Requirement:
Pull out of the data below the stretch of lines bounded by the one containing "- PE is parked" and the one containing "DeadlockException: Deadlock detected!", both bounds included, unchanged.

Entries shown: Begin

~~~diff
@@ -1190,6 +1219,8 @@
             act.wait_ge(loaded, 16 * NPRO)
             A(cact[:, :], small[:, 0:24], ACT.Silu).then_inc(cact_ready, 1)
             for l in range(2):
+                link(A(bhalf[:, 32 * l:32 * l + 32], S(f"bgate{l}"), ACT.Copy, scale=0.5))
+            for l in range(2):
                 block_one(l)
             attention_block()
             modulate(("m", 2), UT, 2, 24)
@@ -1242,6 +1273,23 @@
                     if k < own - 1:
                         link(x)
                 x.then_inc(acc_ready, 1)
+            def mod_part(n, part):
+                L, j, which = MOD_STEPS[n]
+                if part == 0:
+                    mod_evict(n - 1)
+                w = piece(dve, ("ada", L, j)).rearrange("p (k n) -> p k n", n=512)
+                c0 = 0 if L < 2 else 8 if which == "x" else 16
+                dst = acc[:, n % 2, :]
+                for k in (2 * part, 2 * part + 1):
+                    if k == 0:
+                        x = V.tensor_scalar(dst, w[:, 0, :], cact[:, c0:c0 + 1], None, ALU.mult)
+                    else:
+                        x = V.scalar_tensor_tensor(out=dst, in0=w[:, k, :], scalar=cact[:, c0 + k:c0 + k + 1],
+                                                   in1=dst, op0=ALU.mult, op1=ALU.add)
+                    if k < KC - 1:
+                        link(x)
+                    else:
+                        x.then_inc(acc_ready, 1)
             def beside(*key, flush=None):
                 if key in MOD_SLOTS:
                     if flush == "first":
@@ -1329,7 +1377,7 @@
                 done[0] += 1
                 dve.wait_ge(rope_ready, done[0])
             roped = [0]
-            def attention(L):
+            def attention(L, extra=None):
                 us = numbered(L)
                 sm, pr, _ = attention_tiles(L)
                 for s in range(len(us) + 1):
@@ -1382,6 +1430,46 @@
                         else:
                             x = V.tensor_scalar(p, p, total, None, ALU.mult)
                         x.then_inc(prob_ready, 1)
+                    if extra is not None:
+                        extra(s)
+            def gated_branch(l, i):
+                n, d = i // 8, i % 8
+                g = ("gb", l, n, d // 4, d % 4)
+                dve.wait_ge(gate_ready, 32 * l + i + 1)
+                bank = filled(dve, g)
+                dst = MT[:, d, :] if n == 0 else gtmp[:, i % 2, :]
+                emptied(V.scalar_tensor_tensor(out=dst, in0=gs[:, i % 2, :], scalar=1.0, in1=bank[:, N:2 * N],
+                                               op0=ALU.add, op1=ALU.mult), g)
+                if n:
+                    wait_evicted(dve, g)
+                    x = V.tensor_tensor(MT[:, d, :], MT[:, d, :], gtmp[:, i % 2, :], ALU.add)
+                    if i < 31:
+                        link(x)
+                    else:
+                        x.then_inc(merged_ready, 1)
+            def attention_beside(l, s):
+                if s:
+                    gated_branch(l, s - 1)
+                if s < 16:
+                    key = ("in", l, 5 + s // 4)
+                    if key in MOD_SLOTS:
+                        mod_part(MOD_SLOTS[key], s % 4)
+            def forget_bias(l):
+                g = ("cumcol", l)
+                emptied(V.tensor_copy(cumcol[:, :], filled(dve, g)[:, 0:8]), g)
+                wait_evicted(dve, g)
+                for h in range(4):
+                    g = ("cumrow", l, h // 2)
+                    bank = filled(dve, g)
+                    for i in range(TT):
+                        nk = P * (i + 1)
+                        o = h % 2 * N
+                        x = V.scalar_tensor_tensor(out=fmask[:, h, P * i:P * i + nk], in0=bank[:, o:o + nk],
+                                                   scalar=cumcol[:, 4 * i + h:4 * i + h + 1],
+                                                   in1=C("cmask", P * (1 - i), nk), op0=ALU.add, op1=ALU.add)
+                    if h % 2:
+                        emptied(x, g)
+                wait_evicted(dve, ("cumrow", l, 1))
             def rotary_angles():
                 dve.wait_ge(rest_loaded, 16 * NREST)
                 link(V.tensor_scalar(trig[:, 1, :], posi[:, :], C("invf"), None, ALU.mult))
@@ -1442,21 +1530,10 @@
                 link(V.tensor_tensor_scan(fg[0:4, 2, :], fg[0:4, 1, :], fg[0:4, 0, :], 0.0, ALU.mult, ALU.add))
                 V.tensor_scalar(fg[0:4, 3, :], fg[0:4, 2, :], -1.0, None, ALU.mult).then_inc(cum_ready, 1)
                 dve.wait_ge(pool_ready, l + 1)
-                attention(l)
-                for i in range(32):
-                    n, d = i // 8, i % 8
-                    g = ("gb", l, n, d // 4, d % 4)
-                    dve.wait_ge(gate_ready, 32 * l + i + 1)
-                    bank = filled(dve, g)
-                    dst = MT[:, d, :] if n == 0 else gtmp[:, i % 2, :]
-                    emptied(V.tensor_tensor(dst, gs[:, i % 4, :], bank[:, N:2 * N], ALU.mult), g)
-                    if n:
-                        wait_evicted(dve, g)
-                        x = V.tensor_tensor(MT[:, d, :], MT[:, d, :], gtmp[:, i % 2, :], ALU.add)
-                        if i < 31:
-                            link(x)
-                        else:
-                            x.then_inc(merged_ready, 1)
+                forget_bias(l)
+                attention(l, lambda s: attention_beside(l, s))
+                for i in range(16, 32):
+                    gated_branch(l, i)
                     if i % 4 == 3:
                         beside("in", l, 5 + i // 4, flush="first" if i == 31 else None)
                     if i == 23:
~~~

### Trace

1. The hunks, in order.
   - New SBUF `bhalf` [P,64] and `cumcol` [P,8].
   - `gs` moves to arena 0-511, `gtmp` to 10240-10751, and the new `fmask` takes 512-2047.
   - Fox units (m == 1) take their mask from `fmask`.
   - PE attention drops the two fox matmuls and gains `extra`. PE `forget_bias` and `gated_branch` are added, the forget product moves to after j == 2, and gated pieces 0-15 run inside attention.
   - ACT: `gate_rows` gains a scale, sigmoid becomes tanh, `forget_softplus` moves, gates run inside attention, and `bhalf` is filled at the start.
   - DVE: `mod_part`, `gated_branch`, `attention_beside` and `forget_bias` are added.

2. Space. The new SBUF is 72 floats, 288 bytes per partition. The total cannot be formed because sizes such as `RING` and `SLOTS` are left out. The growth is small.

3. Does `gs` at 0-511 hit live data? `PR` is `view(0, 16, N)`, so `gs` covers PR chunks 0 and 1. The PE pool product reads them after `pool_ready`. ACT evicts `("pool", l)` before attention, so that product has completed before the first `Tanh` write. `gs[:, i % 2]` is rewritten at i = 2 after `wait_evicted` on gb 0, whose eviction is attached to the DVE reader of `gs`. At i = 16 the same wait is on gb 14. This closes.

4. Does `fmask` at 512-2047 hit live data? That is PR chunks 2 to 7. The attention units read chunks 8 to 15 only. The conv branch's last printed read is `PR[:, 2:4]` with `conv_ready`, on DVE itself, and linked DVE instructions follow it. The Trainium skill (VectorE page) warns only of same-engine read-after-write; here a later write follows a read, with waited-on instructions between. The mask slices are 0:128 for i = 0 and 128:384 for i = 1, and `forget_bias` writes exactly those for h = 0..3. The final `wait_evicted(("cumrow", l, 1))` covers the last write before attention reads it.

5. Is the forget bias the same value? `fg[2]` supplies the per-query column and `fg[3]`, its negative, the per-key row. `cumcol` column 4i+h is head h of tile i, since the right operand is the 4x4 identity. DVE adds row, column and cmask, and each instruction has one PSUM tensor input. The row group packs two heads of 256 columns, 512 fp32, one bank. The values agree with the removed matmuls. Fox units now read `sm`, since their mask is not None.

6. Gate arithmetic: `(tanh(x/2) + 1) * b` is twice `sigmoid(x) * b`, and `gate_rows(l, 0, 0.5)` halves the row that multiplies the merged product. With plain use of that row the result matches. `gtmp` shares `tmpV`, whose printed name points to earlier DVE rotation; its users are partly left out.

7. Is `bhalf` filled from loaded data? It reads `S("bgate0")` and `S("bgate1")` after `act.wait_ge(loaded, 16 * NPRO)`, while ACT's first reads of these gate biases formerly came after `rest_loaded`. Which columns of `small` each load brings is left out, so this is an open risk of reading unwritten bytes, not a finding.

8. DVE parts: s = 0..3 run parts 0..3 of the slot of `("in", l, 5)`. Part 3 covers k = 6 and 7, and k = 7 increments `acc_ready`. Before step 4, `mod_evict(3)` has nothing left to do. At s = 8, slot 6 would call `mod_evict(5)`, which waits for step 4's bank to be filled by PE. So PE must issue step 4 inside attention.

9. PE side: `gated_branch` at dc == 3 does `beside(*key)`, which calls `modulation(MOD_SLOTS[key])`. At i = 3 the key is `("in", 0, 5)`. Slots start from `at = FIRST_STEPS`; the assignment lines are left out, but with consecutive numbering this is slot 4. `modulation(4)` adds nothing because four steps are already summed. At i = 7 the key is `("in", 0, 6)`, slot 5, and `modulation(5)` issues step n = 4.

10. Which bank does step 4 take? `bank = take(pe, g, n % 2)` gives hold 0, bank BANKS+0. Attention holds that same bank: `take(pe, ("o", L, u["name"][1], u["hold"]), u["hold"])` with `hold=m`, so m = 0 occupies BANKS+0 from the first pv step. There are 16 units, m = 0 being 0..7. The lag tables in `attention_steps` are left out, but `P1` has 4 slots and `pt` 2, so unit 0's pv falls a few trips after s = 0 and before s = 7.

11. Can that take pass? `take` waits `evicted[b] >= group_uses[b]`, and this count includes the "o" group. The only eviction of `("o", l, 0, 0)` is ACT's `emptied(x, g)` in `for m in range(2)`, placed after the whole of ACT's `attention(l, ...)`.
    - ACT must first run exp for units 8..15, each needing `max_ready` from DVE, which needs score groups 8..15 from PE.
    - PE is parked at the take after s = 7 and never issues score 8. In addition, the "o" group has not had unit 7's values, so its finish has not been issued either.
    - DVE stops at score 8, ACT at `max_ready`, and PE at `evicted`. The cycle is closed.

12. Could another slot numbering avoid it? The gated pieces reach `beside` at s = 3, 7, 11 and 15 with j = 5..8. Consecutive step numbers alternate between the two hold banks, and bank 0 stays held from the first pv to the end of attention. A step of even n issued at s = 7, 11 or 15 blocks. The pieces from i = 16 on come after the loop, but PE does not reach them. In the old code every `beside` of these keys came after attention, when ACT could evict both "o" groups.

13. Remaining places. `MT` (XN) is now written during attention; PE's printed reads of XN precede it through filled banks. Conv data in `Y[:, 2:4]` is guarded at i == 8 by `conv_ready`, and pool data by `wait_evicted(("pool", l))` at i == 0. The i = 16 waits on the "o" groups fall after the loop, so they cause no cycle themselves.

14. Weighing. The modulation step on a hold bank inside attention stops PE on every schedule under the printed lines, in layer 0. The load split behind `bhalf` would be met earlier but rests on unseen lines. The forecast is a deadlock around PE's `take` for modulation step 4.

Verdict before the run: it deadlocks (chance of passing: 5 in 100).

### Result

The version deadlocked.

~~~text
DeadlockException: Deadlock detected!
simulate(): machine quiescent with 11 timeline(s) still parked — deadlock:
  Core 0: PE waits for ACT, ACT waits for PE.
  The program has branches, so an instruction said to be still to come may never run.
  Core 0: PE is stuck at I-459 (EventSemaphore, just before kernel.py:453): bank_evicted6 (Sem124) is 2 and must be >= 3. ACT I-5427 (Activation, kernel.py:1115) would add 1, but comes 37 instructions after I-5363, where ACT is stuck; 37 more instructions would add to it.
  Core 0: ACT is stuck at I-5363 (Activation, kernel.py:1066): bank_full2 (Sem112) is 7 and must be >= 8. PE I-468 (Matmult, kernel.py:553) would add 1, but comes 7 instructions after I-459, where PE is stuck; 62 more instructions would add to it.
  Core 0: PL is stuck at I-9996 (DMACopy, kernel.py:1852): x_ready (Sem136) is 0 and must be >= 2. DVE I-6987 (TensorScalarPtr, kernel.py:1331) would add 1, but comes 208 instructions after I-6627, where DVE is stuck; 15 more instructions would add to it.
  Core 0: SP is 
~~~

Entries shown: End

Task solution:
    - PE is parked at the take after s = 7 and never issues score 8. In addition, the "o" group has not had unit 7's values, so its finish has not been issued either.
    - DVE stops at score 8, ACT at `max_ready`, and PE at `evicted`. The cycle is closed.

12. Could another slot numbering avoid it? The gated pieces reach `beside` at s = 3, 7, 11 and 15 with j = 5..8. Consecutive step numbers alternate between the two hold banks, and bank 0 stays held from the first pv to the end of attention. A step of even n issued at s = 7, 11 or 15 blocks. The pieces from i = 16 on come after the loop, but PE does not reach them. In the old code every `beside` of these keys came after attention, when ACT could evict both "o" groups.

13. Remaining places. `MT` (XN) is now written during attention; PE's printed reads of XN precede it through filled banks. Conv data in `Y[:, 2:4]` is guarded at i == 8 by `conv_ready`, and pool data by `wait_evicted(("pool", l))` at i == 0. The i = 16 waits on the "o" groups fall after the loop, so they cause no cycle themselves.

14. Weighing. The modulation step on a hold bank inside attention stops PE on every schedule under the printed lines, in layer 0. The load split behind `bhalf` would be met earlier but rests on unseen lines. The forecast is a deadlock around PE's `take` for modulation step 4.

Verdict before the run: it deadlocks (chance of passing: 5 in 100).

### Result

The version deadlocked.

~~~text
DeadlockException: Deadlock detected!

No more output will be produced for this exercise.